▶ Exercise requirements:
Write out, word for word, every line in the data below from the one containing "2. Encoding: do" to the one containing "4. Does closing", both of them included.

▶ Data for this task:
+ + + + +

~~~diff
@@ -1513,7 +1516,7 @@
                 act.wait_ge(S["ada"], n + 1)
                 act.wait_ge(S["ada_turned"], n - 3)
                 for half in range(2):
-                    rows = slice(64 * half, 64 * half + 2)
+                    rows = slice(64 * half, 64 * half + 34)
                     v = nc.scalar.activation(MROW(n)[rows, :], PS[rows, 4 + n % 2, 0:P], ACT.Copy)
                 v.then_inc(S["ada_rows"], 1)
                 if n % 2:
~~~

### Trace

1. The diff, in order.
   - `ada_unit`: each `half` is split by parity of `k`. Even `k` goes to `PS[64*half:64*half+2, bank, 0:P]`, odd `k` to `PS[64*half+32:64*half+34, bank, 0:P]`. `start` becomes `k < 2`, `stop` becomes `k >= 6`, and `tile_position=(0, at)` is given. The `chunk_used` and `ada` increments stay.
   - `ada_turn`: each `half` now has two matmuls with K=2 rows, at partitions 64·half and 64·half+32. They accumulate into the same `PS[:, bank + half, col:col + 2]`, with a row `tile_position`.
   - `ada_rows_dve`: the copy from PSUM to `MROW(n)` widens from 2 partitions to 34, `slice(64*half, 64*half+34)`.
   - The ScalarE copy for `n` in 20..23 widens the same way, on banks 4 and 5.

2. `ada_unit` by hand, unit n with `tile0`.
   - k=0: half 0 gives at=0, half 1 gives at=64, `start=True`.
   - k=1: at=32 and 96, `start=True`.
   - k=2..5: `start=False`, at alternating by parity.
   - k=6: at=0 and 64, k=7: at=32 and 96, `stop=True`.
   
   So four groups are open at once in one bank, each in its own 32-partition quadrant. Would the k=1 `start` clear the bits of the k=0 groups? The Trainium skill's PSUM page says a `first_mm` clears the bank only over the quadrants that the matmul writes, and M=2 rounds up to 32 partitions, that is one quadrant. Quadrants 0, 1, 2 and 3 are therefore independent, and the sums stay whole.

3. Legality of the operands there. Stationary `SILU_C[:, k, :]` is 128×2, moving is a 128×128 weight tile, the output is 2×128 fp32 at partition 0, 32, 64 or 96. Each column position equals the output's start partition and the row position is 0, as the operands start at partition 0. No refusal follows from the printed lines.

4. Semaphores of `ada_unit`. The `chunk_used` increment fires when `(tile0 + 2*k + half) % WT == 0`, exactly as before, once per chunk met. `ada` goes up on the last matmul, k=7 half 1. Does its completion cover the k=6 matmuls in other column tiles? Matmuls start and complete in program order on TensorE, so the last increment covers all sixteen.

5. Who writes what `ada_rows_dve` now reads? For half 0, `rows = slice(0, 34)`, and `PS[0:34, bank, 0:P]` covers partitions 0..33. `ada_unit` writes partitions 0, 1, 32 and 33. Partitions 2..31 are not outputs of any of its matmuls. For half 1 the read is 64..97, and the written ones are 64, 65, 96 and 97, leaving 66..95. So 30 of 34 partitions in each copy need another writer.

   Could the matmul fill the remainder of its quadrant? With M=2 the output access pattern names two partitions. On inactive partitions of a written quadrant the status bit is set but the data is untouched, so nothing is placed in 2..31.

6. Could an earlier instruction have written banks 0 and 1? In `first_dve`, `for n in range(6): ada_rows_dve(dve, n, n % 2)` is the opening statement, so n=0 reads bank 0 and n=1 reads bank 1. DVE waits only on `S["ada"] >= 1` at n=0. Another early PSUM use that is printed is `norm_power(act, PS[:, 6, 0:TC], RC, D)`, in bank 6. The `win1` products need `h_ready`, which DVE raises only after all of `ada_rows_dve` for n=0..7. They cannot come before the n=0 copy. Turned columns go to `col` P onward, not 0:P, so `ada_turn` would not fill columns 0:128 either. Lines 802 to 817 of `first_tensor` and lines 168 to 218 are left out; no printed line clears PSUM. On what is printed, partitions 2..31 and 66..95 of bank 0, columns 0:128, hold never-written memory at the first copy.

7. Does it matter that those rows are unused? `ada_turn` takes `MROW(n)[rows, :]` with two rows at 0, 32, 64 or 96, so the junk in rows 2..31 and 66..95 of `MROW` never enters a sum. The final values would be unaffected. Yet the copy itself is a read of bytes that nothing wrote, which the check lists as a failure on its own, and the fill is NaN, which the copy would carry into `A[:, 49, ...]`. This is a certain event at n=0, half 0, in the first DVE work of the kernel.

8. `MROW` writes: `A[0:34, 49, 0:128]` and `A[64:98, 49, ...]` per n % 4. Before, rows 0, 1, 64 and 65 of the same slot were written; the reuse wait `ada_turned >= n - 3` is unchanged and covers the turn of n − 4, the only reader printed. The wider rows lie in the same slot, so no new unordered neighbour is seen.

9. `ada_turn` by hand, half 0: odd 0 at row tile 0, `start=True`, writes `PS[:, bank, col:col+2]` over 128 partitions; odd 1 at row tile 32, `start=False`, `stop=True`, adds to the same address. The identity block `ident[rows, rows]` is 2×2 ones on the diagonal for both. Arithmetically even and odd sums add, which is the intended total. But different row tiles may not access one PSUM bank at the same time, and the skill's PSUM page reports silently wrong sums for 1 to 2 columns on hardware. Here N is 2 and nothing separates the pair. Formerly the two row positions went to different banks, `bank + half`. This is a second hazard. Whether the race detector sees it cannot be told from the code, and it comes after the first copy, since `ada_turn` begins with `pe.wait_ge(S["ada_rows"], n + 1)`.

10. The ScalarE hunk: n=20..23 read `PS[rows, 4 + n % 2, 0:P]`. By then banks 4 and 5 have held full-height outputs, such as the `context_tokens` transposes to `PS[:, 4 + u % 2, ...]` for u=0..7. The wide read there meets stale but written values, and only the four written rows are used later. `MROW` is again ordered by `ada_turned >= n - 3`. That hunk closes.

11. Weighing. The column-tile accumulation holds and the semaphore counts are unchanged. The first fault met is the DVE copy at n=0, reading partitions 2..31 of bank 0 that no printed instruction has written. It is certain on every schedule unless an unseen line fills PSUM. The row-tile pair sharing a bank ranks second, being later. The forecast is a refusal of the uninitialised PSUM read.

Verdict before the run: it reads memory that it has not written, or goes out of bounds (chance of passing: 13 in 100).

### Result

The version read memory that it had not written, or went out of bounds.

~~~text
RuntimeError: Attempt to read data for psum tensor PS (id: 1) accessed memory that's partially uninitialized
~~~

+ + + + +

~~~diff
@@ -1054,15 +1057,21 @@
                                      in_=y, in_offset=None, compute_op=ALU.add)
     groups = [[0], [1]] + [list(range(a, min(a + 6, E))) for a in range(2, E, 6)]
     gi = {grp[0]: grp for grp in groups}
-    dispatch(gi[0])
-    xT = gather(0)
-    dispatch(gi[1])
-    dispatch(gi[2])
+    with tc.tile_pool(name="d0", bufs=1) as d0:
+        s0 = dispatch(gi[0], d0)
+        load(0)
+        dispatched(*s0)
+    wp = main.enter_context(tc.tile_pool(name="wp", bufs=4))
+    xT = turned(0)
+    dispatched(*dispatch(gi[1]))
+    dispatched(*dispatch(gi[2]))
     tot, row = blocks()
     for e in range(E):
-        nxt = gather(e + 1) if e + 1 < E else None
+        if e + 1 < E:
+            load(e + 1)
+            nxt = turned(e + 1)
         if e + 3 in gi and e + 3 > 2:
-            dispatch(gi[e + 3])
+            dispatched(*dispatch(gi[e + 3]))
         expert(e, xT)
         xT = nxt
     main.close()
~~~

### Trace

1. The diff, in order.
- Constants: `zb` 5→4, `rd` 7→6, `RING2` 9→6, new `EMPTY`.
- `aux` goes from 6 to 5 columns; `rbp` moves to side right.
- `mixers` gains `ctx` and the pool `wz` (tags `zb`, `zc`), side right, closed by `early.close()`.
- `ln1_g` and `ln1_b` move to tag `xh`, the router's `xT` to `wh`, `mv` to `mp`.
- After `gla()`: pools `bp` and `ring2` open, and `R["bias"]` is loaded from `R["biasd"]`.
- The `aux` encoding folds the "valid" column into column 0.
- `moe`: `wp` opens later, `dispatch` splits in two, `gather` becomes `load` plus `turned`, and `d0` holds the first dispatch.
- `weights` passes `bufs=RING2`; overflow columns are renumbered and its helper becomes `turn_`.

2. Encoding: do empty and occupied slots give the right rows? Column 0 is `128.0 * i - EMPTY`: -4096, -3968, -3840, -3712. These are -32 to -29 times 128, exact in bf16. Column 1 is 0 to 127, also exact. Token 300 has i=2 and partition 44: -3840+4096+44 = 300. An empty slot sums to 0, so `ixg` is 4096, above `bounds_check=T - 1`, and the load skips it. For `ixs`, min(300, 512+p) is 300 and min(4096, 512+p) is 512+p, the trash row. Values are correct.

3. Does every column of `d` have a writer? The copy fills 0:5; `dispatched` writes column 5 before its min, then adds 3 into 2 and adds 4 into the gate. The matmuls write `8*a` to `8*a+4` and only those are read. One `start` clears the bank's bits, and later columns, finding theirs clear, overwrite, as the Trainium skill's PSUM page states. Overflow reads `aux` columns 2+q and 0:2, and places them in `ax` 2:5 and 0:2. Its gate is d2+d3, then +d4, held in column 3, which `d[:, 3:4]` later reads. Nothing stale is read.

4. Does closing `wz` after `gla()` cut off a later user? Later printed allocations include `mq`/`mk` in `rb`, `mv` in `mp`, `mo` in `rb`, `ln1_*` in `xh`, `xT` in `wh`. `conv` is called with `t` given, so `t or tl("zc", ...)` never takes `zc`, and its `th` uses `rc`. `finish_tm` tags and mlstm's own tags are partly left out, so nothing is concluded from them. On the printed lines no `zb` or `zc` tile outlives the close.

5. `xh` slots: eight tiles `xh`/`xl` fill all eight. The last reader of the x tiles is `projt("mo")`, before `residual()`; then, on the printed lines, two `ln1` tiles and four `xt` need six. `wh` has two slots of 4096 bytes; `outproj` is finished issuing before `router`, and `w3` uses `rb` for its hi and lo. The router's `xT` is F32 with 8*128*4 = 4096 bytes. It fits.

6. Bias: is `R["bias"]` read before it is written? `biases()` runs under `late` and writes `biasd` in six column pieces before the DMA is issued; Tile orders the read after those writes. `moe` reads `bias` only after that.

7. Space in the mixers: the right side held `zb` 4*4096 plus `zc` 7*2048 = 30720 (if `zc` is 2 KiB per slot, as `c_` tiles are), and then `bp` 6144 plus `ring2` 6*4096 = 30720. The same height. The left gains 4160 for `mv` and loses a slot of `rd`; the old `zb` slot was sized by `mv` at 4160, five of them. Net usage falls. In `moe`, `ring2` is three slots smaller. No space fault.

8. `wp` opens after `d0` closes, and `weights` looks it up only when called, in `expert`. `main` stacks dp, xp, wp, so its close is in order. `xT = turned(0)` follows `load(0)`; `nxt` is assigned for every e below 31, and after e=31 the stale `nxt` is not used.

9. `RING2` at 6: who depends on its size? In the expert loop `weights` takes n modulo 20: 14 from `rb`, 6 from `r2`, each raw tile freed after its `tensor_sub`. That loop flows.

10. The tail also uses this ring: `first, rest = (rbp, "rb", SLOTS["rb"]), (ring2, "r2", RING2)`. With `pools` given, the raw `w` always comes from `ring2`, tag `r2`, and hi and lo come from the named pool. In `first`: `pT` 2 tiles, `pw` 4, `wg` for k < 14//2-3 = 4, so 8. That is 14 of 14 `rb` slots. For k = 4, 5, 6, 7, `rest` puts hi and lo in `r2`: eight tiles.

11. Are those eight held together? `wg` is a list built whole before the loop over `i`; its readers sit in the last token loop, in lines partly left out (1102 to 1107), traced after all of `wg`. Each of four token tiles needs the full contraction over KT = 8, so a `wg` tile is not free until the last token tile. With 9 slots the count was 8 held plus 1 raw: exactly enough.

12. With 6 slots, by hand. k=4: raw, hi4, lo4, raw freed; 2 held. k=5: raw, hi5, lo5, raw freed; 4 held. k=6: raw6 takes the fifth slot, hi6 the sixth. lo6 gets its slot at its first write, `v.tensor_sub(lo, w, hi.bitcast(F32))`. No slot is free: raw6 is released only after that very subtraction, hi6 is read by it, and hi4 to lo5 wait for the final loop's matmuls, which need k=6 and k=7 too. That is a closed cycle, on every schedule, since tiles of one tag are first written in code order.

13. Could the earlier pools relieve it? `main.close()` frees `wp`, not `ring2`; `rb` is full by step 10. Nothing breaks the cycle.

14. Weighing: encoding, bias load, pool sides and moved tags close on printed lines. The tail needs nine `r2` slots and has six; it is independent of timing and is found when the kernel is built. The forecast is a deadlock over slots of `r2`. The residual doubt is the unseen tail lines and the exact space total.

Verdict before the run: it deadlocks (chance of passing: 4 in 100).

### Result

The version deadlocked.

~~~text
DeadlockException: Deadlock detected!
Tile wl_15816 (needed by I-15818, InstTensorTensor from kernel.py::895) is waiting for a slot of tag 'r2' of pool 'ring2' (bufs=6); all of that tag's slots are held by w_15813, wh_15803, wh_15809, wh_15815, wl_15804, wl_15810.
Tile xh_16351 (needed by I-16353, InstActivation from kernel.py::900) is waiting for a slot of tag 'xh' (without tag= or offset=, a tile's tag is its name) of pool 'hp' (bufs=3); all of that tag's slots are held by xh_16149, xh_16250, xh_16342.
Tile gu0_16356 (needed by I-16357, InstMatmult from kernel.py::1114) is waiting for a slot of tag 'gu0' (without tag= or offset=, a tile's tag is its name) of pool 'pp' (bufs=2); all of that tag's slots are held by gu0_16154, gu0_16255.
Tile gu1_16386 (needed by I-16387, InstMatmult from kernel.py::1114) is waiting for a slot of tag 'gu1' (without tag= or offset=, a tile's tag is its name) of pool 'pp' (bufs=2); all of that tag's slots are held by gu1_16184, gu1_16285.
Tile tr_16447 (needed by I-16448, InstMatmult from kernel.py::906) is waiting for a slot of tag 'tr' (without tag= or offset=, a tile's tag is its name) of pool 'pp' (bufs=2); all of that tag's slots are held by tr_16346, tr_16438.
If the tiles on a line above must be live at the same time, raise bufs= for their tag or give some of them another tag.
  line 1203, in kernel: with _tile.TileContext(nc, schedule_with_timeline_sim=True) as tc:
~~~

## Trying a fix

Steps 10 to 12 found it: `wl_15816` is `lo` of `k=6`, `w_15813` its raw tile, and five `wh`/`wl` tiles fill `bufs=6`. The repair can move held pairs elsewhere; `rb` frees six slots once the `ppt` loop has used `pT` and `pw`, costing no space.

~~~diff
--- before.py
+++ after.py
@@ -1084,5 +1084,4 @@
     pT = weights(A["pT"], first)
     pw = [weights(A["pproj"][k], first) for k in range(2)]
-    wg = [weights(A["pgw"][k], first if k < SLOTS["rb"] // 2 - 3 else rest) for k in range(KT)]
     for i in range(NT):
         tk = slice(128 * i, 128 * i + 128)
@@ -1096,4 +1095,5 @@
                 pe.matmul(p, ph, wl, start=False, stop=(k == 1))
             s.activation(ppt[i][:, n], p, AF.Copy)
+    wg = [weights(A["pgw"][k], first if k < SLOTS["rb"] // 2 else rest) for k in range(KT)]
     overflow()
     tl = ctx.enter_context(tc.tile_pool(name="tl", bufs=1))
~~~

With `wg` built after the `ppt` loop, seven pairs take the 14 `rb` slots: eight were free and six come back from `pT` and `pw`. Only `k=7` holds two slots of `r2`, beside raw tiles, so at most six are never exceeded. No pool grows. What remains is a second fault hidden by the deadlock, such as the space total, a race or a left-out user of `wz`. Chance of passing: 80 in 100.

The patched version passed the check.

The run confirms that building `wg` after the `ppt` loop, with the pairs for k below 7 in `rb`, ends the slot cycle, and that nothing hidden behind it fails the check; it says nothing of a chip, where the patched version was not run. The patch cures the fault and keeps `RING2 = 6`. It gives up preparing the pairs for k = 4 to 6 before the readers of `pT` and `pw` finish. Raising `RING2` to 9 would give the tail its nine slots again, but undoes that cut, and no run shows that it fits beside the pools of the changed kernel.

+ + + + +

▶ Solution to the exercise:
2. Encoding: do empty and occupied slots give the right rows? Column 0 is `128.0 * i - EMPTY`: -4096, -3968, -3840, -3712. These are -32 to -29 times 128, exact in bf16. Column 1 is 0 to 127, also exact. Token 300 has i=2 and partition 44: -3840+4096+44 = 300. An empty slot sums to 0, so `ixg` is 4096, above `bounds_check=T - 1`, and the load skips it. For `ixs`, min(300, 512+p) is 300 and min(4096, 512+p) is 512+p, the trash row. Values are correct.

3. Does every column of `d` have a writer? The copy fills 0:5; `dispatched` writes column 5 before its min, then adds 3 into 2 and adds 4 into the gate. The matmuls write `8*a` to `8*a+4` and only those are read. One `start` clears the bank's bits, and later columns, finding theirs clear, overwrite, as the Trainium skill's PSUM page states. Overflow reads `aux` columns 2+q and 0:2, and places them in `ax` 2:5 and 0:2. Its gate is d2+d3, then +d4, held in column 3, which `d[:, 3:4]` later reads. Nothing stale is read.

4. Does closing `wz` after `gla()` cut off a later user? Later printed allocations include `mq`/`mk` in `rb`, `mv` in `mp`, `mo` in `rb`, `ln1_*` in `xh`, `xT` in `wh`. `conv` is called with `t` given, so `t or tl("zc", ...)` never takes `zc`, and its `th` uses `rc`. `finish_tm` tags and mlstm's own tags are partly left out, so nothing is concluded from them. On the printed lines no `zb` or `zc` tile outlives the close.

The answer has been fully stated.